:: REQUIRED ACTION ::
Once the line with "## The inputs" is found in the data, output it and each following line exactly, up to and including the line with "RET_DV = RET_WIDTH // RET_HEADS", and nothing before or after.

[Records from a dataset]

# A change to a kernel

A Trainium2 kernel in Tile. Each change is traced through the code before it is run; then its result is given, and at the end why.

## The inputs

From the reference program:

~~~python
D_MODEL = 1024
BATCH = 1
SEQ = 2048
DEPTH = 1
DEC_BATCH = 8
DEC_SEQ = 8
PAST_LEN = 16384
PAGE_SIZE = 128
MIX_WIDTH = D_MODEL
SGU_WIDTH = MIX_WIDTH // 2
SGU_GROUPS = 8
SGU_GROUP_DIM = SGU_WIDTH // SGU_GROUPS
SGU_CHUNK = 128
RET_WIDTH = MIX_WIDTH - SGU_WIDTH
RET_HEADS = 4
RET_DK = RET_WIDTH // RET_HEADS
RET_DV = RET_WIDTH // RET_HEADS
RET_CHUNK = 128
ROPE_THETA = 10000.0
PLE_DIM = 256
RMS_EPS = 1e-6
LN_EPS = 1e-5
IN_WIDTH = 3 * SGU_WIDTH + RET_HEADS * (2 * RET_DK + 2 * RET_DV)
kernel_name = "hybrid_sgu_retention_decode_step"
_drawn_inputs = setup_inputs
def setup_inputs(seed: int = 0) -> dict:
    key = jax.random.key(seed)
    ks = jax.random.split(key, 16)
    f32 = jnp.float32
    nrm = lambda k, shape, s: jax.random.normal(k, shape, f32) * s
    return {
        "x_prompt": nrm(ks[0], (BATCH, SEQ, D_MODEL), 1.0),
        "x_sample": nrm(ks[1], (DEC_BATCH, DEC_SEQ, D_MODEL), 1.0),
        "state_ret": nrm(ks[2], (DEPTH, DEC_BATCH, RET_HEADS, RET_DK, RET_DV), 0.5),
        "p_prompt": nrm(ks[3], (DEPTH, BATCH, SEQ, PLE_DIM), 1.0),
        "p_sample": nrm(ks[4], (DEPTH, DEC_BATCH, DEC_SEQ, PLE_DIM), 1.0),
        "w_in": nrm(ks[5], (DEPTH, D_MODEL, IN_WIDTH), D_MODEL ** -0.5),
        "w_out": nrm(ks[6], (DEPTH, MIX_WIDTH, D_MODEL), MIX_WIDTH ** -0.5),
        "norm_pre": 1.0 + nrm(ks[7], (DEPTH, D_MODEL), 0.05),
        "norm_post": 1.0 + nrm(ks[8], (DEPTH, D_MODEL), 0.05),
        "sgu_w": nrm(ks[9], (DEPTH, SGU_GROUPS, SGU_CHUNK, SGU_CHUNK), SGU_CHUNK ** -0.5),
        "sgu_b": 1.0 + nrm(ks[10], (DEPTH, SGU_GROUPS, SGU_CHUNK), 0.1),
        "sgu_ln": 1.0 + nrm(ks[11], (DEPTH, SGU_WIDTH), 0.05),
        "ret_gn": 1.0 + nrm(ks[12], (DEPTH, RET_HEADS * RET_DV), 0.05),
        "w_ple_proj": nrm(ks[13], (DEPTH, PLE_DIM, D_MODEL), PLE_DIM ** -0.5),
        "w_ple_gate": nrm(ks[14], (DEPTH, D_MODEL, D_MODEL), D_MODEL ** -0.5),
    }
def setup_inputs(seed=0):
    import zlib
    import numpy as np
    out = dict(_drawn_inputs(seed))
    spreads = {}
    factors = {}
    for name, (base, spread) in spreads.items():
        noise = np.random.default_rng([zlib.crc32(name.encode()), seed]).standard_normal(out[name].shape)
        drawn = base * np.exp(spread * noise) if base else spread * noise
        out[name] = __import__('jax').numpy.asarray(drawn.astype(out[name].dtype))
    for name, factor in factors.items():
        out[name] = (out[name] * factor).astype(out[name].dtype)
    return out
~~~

:: TASK SOLUTION ::
## The inputs

From the reference program:

~~~python
D_MODEL = 1024
BATCH = 1
SEQ = 2048
DEPTH = 1
DEC_BATCH = 8
DEC_SEQ = 8
PAST_LEN = 16384
PAGE_SIZE = 128
MIX_WIDTH = D_MODEL
SGU_WIDTH = MIX_WIDTH // 2
SGU_GROUPS = 8
SGU_GROUP_DIM = SGU_WIDTH // SGU_GROUPS
SGU_CHUNK = 128
RET_WIDTH = MIX_WIDTH - SGU_WIDTH
RET_HEADS = 4
RET_DK = RET_WIDTH // RET_HEADS
RET_DV = RET_WIDTH // RET_HEADS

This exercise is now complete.